──────── Information given ────────
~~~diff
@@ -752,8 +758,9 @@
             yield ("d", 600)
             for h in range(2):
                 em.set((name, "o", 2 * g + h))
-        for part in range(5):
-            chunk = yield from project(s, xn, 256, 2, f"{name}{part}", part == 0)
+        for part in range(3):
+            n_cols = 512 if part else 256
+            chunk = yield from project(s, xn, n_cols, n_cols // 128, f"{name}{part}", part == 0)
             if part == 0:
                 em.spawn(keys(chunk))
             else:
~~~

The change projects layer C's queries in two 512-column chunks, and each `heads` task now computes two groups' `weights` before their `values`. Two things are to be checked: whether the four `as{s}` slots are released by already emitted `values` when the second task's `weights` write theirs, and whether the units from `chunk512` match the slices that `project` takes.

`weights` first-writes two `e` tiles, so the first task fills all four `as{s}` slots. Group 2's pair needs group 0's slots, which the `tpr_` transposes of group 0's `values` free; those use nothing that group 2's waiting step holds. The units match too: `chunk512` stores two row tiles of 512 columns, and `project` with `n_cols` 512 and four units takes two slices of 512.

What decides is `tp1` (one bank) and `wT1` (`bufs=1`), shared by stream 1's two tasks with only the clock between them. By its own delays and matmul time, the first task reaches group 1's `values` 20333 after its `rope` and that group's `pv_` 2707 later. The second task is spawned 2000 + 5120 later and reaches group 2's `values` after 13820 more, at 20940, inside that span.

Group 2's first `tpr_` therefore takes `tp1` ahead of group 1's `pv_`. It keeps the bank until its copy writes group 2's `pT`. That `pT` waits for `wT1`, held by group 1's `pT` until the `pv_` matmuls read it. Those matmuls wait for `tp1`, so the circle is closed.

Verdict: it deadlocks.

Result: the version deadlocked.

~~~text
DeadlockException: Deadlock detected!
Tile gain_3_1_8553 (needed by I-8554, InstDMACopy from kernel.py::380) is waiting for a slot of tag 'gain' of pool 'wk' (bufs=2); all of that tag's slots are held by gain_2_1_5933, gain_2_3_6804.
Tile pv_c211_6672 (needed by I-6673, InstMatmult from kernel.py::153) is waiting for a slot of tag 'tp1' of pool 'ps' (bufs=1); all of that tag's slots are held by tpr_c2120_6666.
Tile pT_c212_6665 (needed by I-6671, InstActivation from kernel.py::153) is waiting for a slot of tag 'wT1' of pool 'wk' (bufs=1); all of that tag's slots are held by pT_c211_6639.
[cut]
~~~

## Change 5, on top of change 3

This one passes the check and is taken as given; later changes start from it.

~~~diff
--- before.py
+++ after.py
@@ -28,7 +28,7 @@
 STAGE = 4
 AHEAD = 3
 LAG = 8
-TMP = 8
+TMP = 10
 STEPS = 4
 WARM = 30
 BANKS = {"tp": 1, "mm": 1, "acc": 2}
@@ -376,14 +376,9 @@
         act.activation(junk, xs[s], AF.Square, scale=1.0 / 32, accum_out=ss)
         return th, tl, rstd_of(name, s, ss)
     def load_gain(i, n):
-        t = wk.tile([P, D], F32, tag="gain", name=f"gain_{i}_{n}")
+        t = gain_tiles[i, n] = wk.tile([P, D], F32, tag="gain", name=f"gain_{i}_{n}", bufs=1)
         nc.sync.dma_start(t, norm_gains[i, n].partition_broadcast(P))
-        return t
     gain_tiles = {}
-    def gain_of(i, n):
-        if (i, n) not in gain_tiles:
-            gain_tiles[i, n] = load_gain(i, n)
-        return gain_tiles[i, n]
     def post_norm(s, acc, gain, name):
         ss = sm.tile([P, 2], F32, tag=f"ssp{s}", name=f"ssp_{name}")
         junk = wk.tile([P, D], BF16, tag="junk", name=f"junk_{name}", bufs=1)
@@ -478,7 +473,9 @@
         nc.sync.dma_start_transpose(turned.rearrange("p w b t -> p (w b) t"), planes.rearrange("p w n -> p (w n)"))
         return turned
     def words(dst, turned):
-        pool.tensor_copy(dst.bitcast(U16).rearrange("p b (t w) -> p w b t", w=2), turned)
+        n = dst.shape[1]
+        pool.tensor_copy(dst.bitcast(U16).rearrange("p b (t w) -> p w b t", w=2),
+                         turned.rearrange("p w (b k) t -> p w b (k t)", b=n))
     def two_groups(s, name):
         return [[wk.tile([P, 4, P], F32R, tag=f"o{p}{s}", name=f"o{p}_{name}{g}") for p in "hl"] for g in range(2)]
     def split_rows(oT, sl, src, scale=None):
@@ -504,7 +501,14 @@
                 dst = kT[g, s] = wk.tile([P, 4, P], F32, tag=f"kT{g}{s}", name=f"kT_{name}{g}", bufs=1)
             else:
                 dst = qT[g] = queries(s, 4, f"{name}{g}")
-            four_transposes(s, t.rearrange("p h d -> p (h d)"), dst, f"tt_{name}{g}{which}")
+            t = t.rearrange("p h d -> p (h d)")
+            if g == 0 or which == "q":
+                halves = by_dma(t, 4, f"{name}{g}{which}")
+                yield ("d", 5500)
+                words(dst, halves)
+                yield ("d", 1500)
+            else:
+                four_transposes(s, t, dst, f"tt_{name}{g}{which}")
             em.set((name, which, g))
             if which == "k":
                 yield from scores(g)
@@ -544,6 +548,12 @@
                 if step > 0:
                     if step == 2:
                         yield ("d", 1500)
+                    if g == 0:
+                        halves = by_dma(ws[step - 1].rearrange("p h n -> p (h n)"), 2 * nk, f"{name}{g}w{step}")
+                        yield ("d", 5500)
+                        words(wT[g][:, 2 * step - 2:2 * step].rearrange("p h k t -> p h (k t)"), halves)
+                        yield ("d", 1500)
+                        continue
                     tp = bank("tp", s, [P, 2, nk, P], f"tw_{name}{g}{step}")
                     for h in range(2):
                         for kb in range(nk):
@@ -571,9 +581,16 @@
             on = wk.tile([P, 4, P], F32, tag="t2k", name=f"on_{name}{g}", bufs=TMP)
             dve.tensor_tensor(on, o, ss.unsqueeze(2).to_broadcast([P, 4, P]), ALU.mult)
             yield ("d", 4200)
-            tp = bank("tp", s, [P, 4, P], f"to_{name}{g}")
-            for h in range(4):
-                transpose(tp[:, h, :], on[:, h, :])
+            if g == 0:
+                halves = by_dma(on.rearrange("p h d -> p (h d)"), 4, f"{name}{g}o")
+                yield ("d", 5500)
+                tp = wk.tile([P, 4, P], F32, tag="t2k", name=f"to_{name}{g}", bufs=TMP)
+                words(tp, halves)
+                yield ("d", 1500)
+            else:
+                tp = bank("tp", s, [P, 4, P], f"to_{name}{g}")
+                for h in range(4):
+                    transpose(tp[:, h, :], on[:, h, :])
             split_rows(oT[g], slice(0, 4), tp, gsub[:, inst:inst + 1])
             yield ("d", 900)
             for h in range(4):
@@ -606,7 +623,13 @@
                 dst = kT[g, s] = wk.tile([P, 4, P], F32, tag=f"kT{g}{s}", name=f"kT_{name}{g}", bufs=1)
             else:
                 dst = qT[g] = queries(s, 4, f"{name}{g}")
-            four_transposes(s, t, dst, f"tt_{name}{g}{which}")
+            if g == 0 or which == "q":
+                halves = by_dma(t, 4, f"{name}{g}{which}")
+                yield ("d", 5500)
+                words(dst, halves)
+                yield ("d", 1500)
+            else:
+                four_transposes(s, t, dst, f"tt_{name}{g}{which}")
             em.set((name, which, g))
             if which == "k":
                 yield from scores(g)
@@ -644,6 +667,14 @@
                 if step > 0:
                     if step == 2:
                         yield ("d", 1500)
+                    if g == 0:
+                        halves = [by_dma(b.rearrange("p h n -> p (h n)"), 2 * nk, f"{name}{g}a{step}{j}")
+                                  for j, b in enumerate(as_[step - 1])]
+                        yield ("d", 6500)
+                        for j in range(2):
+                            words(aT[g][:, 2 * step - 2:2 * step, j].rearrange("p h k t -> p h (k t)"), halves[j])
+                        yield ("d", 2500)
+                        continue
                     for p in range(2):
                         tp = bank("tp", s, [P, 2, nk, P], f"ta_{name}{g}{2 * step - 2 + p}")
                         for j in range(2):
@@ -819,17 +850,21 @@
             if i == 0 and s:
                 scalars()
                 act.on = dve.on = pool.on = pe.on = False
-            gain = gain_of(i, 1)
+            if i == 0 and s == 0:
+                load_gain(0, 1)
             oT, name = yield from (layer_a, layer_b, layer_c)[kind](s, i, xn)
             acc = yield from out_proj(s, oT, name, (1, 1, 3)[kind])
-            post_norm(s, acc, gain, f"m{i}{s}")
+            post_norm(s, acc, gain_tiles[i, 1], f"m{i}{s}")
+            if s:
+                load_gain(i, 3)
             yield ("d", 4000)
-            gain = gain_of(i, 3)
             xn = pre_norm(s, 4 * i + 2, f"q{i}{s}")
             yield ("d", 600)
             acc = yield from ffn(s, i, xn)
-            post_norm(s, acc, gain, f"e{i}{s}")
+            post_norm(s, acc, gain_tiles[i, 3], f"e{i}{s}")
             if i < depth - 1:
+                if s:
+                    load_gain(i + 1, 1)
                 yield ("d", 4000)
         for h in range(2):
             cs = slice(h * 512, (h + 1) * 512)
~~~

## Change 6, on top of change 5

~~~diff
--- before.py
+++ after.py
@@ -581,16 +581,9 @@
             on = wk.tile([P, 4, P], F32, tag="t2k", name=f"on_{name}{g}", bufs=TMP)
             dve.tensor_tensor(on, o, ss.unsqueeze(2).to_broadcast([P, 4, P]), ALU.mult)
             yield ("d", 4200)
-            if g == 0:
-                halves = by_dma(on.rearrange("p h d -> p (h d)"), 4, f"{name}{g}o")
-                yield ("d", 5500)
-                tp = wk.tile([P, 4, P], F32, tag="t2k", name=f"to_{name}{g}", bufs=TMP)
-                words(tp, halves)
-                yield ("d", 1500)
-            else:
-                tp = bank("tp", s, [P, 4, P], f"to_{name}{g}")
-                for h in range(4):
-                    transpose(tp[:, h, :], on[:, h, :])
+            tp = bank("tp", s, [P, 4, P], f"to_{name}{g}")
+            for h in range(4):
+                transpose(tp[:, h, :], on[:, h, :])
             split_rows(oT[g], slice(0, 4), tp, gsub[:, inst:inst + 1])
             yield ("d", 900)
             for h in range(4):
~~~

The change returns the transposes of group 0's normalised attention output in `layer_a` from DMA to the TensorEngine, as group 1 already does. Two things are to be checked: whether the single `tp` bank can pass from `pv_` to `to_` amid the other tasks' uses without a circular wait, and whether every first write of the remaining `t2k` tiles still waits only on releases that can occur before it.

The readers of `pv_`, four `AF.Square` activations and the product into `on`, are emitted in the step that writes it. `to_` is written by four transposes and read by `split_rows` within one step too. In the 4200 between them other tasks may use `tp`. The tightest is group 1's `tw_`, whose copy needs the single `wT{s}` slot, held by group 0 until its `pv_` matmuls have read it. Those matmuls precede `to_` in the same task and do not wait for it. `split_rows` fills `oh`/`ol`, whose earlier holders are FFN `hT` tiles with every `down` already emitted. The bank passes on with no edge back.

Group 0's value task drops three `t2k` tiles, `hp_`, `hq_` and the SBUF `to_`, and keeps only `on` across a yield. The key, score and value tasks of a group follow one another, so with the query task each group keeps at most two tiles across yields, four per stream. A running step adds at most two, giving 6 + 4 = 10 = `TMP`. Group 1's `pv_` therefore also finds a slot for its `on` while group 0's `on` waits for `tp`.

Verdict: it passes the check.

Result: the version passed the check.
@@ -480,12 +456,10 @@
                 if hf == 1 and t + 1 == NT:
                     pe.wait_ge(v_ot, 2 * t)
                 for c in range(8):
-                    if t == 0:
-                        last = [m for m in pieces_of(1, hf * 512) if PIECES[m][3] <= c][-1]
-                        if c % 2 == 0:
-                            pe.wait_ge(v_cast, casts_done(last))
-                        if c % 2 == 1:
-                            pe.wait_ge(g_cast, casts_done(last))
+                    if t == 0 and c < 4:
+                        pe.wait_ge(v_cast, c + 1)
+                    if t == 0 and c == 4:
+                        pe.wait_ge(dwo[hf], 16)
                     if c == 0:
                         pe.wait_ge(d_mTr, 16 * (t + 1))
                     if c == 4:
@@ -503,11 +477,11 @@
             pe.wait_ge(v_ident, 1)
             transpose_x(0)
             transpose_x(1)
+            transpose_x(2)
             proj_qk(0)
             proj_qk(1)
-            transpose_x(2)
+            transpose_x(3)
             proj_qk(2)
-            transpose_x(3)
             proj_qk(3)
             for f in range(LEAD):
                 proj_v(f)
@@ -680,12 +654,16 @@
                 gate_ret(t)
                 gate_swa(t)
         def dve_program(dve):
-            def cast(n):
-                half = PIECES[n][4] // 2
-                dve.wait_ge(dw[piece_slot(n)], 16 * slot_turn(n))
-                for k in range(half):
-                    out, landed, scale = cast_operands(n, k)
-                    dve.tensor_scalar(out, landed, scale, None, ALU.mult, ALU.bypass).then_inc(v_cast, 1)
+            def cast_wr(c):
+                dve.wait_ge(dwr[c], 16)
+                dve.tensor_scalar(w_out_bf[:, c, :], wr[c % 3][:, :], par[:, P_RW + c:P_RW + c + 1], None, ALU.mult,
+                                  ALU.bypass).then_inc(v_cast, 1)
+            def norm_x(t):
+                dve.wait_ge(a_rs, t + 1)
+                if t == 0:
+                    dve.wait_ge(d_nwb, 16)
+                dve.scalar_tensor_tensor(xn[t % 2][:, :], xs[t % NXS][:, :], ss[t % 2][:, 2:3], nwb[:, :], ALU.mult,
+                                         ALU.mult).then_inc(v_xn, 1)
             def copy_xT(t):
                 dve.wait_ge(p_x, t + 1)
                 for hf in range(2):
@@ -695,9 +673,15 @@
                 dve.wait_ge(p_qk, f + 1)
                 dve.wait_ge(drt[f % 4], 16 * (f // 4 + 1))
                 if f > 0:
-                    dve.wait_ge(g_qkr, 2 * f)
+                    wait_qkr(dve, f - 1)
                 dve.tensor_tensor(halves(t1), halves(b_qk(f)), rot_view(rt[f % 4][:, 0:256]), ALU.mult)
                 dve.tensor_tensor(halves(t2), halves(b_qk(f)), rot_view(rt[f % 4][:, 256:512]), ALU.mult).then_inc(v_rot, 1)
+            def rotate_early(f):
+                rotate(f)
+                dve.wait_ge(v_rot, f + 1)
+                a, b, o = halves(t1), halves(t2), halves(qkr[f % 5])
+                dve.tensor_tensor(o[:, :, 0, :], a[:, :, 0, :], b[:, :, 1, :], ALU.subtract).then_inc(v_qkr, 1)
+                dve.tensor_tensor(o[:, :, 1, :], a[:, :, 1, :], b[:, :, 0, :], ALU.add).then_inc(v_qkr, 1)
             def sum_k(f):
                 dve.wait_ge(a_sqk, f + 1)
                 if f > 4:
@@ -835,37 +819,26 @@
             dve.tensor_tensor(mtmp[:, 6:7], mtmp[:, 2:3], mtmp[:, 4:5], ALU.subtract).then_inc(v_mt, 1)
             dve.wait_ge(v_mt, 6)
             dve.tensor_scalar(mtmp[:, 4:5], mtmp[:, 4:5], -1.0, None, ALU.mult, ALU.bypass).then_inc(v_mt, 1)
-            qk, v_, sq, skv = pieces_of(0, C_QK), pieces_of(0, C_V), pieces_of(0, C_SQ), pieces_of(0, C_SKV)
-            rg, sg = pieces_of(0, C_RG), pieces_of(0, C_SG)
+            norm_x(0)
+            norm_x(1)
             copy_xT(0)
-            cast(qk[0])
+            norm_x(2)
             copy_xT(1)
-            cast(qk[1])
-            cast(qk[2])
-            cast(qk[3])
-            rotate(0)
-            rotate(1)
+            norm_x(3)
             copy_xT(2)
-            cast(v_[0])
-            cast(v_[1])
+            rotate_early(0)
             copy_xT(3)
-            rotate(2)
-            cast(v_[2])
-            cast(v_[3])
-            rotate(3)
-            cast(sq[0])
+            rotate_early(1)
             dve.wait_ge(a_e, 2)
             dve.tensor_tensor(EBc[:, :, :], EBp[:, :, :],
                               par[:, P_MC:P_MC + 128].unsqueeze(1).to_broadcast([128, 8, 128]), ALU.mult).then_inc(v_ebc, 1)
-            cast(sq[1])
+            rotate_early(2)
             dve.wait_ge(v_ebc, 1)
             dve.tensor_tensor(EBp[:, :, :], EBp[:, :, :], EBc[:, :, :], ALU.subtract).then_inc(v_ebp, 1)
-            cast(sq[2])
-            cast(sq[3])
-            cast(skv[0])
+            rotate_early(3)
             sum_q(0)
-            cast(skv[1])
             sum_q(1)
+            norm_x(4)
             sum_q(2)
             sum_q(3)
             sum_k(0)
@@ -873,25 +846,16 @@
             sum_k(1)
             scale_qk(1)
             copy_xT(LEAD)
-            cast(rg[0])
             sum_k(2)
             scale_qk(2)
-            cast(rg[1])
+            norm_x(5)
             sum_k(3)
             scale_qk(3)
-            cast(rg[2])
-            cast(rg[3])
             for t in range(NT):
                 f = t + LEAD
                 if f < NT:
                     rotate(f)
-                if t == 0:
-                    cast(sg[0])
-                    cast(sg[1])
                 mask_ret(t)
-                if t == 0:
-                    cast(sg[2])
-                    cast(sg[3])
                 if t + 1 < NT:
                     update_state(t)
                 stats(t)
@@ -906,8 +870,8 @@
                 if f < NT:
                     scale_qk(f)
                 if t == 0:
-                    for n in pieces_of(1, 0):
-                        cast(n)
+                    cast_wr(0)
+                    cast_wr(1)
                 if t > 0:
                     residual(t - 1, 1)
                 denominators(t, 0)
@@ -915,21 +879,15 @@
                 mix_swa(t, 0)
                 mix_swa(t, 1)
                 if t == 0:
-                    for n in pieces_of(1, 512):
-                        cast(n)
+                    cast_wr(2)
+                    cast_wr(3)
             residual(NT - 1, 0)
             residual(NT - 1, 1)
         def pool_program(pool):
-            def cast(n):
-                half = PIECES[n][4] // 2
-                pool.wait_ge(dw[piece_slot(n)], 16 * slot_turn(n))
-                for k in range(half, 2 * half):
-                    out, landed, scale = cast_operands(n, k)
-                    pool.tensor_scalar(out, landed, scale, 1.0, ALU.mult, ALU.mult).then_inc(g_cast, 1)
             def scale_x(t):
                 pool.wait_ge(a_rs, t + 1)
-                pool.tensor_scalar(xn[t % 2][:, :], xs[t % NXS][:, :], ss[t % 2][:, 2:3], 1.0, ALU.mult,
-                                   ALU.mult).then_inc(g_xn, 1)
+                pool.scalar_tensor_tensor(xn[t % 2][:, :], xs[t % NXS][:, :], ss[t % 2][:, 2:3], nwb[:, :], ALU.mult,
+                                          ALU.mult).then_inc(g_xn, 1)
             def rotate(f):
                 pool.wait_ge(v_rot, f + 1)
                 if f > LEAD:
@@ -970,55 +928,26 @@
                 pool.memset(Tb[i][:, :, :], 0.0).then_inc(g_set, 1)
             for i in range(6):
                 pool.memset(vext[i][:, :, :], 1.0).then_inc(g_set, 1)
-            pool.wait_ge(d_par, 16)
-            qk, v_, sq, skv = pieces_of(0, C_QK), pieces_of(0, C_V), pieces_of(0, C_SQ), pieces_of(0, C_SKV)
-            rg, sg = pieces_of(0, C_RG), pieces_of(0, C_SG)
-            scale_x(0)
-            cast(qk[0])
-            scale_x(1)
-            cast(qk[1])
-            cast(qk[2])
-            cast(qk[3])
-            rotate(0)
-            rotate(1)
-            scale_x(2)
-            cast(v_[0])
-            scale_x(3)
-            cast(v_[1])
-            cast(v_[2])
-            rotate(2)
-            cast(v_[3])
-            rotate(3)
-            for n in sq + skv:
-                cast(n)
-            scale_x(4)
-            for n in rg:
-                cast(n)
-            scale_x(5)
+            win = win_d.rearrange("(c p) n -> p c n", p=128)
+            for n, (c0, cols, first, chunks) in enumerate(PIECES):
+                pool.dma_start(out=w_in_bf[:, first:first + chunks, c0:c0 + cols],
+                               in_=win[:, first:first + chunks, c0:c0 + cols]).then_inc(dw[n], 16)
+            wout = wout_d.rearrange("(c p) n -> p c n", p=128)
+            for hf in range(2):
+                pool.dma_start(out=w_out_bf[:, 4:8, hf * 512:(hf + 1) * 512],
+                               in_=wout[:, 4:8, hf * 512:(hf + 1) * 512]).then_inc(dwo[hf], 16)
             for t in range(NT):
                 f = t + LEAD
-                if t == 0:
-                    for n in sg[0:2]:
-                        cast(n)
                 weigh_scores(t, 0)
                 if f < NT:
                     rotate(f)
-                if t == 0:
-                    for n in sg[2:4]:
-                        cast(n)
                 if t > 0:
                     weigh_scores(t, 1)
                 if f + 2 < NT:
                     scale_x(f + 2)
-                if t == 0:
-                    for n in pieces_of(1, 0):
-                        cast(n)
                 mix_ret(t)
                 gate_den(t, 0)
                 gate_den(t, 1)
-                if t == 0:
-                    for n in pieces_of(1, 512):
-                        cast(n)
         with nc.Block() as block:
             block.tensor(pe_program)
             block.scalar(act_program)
────────
**What this task involves**
Check all the records above and select each line where the string "waiting" is found.

**Response**
`weights` first-writes two `e` tiles, so the first task fills all four `as{s}` slots. Group 2's pair needs group 0's slots, which the `tpr_` transposes of group 0's `values` free; those use nothing that group 2's waiting step holds. The units match too: `chunk512` stores two row tiles of 512 columns, and `project` with `n_cols` 512 and four units takes two slices of 512.
Tile gain_3_1_8553 (needed by I-8554, InstDMACopy from kernel.py::380) is waiting for a slot of tag 'gain' of pool 'wk' (bufs=2); all of that tag's slots are held by gain_2_1_5933, gain_2_3_6804.
Tile pv_c211_6672 (needed by I-6673, InstMatmult from kernel.py::153) is waiting for a slot of tag 'tp1' of pool 'ps' (bufs=1); all of that tag's slots are held by tpr_c2120_6666.
Tile pT_c212_6665 (needed by I-6671, InstActivation from kernel.py::153) is waiting for a slot of tag 'wT1' of pool 'wk' (bufs=1); all of that tag's slots are held by pT_c211_6639.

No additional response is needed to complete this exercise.